• Records from a data collection
====
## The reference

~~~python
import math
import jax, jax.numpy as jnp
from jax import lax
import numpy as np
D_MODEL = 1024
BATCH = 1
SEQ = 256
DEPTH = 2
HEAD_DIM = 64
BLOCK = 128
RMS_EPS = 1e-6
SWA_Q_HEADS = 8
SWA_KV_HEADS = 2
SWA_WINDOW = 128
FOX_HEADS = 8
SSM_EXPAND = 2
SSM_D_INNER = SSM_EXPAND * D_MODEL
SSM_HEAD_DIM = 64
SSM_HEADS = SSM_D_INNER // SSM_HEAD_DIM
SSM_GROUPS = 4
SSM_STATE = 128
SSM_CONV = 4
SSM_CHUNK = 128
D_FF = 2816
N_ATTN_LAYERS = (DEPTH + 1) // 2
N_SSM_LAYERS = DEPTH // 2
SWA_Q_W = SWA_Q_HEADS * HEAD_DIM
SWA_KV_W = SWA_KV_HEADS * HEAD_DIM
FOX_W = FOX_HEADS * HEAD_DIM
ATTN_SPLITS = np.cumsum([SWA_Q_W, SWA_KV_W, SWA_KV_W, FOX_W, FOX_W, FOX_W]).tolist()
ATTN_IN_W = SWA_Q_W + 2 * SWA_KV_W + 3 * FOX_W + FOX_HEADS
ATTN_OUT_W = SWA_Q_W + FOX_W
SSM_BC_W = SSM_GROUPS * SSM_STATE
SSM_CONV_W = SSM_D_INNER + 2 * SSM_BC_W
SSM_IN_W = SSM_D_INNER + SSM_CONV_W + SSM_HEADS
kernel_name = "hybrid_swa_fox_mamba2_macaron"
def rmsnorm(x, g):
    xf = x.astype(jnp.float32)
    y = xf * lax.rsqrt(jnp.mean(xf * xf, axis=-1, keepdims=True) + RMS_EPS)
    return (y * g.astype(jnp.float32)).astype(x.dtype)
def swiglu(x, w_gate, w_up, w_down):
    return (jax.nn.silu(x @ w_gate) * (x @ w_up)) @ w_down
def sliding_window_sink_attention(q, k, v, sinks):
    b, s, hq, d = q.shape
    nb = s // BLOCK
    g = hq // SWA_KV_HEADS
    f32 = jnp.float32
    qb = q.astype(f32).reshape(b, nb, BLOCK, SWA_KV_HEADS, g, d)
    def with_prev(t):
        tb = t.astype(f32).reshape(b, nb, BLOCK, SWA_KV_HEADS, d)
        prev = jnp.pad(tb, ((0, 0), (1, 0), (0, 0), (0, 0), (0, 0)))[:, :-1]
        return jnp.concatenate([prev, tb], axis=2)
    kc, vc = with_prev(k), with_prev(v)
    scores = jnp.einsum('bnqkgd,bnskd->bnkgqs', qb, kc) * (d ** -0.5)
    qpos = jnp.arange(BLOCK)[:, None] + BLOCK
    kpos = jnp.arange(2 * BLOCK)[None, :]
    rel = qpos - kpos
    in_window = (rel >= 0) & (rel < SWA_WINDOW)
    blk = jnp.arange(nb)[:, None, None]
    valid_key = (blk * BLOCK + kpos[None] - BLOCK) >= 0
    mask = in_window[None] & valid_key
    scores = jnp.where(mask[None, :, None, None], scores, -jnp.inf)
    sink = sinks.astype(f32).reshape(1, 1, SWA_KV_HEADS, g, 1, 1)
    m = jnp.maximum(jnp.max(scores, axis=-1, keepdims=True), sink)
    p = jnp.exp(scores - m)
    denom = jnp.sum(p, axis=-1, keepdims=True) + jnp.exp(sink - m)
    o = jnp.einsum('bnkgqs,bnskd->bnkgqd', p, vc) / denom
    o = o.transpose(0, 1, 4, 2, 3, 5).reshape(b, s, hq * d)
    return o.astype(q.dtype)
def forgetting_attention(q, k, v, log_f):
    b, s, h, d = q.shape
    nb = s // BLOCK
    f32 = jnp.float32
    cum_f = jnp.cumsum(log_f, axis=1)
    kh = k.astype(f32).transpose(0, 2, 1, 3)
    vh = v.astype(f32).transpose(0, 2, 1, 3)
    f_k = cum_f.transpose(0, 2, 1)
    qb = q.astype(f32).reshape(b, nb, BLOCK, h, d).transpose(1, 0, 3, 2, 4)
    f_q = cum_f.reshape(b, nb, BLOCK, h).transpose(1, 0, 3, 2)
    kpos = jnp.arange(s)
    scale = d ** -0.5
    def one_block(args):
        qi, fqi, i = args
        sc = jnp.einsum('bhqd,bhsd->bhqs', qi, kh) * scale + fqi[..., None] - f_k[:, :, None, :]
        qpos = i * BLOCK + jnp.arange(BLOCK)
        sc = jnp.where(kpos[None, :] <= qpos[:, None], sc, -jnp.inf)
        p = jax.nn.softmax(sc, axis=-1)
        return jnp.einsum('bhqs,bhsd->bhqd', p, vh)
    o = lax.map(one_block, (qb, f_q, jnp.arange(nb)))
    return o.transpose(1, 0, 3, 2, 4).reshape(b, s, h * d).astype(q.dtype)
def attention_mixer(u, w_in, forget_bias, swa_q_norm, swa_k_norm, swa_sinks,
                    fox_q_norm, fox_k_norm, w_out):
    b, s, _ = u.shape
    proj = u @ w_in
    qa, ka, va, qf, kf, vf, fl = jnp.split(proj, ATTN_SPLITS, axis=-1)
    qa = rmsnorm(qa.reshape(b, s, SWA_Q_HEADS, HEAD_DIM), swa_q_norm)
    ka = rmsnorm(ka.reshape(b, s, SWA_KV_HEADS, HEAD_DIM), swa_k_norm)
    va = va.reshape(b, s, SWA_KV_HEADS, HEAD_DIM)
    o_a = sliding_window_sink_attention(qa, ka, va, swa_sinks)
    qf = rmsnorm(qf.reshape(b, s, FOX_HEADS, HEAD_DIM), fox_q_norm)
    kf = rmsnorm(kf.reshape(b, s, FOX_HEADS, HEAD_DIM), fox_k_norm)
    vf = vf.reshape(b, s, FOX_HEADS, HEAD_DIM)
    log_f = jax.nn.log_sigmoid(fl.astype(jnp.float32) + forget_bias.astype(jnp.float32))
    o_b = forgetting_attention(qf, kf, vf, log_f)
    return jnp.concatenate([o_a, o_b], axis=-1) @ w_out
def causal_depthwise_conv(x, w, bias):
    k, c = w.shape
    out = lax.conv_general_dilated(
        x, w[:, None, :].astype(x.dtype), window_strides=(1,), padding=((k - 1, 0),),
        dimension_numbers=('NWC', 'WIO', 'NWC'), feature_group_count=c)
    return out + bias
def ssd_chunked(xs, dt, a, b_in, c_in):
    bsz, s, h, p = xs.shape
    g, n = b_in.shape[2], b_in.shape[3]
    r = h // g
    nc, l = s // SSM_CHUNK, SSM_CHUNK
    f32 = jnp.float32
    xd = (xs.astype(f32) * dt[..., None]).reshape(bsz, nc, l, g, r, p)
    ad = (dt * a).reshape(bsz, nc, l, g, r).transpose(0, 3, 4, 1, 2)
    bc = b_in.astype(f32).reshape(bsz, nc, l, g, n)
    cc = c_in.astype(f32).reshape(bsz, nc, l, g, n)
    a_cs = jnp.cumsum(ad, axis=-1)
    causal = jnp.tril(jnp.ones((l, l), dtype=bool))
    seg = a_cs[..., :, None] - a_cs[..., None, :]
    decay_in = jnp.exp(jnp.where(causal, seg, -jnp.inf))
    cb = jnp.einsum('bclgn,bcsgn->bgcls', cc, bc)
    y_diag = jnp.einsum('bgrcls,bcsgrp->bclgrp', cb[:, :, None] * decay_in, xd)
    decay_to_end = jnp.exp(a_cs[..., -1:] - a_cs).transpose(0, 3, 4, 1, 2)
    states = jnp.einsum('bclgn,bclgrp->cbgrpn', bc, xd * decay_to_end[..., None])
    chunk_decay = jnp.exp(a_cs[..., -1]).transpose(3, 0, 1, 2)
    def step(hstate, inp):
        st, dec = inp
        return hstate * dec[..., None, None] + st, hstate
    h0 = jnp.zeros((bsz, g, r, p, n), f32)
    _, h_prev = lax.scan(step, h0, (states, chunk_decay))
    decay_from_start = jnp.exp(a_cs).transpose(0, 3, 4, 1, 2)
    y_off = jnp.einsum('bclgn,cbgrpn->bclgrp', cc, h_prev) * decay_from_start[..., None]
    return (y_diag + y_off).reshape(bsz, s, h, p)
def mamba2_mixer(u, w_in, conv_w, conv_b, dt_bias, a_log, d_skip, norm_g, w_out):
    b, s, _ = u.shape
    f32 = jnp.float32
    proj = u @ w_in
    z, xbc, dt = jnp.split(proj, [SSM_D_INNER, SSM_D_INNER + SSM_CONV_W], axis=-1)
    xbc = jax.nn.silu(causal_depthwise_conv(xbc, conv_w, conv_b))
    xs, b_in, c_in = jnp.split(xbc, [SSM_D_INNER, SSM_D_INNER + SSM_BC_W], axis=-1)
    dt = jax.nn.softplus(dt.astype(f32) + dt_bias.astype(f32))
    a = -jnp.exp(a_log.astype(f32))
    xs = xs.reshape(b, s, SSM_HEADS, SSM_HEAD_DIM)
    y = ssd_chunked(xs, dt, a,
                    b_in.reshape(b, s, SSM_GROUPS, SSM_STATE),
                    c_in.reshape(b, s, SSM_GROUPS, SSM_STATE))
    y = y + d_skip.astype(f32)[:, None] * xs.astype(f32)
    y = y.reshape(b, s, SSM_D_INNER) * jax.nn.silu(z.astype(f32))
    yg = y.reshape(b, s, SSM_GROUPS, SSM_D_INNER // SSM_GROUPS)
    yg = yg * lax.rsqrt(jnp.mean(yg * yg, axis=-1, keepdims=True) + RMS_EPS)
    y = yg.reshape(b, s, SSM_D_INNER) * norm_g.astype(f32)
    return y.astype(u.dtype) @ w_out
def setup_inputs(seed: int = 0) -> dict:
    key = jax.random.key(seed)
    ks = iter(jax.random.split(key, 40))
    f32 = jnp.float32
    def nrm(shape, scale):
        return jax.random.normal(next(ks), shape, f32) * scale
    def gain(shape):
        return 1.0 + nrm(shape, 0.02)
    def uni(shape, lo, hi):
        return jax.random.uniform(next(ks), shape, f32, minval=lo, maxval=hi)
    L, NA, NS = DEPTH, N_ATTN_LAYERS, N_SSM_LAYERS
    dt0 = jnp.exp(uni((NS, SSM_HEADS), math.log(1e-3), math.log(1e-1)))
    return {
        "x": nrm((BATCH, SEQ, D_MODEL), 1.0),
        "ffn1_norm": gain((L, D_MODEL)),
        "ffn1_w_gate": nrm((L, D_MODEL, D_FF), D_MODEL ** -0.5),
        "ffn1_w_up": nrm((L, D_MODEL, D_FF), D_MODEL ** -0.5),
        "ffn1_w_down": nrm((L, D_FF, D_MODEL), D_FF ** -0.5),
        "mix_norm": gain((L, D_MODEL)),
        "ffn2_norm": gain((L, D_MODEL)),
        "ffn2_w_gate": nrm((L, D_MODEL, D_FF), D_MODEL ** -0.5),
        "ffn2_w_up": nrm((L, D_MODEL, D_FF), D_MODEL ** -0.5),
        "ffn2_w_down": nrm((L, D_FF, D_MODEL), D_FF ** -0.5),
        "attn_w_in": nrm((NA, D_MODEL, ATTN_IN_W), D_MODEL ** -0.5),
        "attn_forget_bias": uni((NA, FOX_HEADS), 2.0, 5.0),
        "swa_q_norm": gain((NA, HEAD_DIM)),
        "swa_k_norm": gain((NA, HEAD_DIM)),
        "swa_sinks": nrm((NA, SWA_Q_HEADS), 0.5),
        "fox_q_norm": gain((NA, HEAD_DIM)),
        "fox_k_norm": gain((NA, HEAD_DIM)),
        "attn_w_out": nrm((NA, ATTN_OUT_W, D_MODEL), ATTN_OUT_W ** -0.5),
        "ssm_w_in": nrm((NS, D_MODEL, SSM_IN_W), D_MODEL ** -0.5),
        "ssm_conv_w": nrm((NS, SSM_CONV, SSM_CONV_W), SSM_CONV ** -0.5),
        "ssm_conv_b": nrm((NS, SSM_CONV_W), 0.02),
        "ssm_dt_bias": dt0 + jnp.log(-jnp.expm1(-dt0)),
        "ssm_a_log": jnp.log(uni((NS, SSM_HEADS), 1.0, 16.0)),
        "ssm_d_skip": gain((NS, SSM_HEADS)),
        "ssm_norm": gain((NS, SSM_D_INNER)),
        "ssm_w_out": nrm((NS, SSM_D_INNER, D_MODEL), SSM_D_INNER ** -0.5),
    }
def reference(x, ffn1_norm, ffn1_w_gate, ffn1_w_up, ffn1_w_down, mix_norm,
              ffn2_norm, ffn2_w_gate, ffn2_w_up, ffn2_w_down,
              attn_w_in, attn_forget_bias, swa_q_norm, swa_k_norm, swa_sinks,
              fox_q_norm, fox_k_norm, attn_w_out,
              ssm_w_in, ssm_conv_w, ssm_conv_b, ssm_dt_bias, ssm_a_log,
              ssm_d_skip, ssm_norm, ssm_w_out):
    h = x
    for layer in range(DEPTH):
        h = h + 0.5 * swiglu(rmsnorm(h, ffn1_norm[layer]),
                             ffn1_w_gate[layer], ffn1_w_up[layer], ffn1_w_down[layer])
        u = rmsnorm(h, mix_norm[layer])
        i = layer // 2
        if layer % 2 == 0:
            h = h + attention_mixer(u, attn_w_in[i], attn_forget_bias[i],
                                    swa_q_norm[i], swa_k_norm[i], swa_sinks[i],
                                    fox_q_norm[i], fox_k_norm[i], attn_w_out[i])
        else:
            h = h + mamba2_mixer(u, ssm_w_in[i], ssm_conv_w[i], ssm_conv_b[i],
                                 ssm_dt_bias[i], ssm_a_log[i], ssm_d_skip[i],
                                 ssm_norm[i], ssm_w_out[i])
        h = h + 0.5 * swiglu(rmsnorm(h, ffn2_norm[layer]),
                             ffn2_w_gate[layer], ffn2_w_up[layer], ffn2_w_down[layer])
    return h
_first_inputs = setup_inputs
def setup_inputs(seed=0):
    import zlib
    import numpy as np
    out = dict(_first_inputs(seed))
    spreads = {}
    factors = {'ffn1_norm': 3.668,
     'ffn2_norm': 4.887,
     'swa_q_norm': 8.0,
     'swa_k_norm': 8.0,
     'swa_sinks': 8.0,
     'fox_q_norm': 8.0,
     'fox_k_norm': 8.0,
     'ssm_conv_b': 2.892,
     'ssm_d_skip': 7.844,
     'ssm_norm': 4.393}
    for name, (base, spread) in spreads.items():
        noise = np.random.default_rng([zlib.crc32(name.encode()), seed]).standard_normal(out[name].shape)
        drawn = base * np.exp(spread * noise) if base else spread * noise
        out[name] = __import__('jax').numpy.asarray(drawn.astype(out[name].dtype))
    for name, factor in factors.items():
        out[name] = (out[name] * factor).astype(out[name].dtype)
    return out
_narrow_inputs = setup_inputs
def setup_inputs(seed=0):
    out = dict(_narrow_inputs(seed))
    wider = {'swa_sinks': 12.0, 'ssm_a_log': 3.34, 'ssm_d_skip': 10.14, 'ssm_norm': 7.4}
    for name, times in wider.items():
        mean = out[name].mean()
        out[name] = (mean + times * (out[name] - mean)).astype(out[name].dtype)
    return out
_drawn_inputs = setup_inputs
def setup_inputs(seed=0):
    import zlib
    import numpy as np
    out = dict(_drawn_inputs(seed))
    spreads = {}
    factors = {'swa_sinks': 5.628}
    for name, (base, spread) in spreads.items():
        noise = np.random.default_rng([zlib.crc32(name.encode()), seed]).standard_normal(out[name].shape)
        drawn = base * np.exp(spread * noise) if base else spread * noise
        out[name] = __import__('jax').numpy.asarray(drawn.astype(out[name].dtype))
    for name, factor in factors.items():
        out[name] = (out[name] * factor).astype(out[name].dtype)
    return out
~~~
====
• BRIEF
Start at the first line of the entries and stop at the line that contains "sink = sinks.astype(f32).reshape(1, 1, SWA_KV_HEADS, g, 1, 1)". Repeat every line in that span exactly, and nothing beyond it.

• TASK RESULT
## The reference

~~~python
import math
import jax, jax.numpy as jnp
from jax import lax
import numpy as np
D_MODEL = 1024
BATCH = 1
SEQ = 256
DEPTH = 2
HEAD_DIM = 64
BLOCK = 128
RMS_EPS = 1e-6
SWA_Q_HEADS = 8
SWA_KV_HEADS = 2
SWA_WINDOW = 128
FOX_HEADS = 8
SSM_EXPAND = 2
SSM_D_INNER = SSM_EXPAND * D_MODEL
SSM_HEAD_DIM = 64
SSM_HEADS = SSM_D_INNER // SSM_HEAD_DIM
SSM_GROUPS = 4
SSM_STATE = 128
SSM_CONV = 4
SSM_CHUNK = 128
D_FF = 2816
N_ATTN_LAYERS = (DEPTH + 1) // 2
N_SSM_LAYERS = DEPTH // 2
SWA_Q_W = SWA_Q_HEADS * HEAD_DIM
SWA_KV_W = SWA_KV_HEADS * HEAD_DIM
FOX_W = FOX_HEADS * HEAD_DIM
ATTN_SPLITS = np.cumsum([SWA_Q_W, SWA_KV_W, SWA_KV_W, FOX_W, FOX_W, FOX_W]).tolist()
ATTN_IN_W = SWA_Q_W + 2 * SWA_KV_W + 3 * FOX_W + FOX_HEADS
ATTN_OUT_W = SWA_Q_W + FOX_W
SSM_BC_W = SSM_GROUPS * SSM_STATE
SSM_CONV_W = SSM_D_INNER + 2 * SSM_BC_W
SSM_IN_W = SSM_D_INNER + SSM_CONV_W + SSM_HEADS
kernel_name = "hybrid_swa_fox_mamba2_macaron"
def rmsnorm(x, g):
    xf = x.astype(jnp.float32)
    y = xf * lax.rsqrt(jnp.mean(xf * xf, axis=-1, keepdims=True) + RMS_EPS)
    return (y * g.astype(jnp.float32)).astype(x.dtype)
def swiglu(x, w_gate, w_up, w_down):
    return (jax.nn.silu(x @ w_gate) * (x @ w_up)) @ w_down
def sliding_window_sink_attention(q, k, v, sinks):
    b, s, hq, d = q.shape
    nb = s // BLOCK
    g = hq // SWA_KV_HEADS
    f32 = jnp.float32
    qb = q.astype(f32).reshape(b, nb, BLOCK, SWA_KV_HEADS, g, d)
    def with_prev(t):
        tb = t.astype(f32).reshape(b, nb, BLOCK, SWA_KV_HEADS, d)
        prev = jnp.pad(tb, ((0, 0), (1, 0), (0, 0), (0, 0), (0, 0)))[:, :-1]
        return jnp.concatenate([prev, tb], axis=2)
    kc, vc = with_prev(k), with_prev(v)
    scores = jnp.einsum('bnqkgd,bnskd->bnkgqs', qb, kc) * (d ** -0.5)
    qpos = jnp.arange(BLOCK)[:, None] + BLOCK
    kpos = jnp.arange(2 * BLOCK)[None, :]
    rel = qpos - kpos
    in_window = (rel >= 0) & (rel < SWA_WINDOW)
    blk = jnp.arange(nb)[:, None, None]
    valid_key = (blk * BLOCK + kpos[None] - BLOCK) >= 0
    mask = in_window[None] & valid_key
    scores = jnp.where(mask[None, :, None, None], scores, -jnp.inf)
    sink = sinks.astype(f32).reshape(1, 1, SWA_KV_HEADS, g, 1, 1)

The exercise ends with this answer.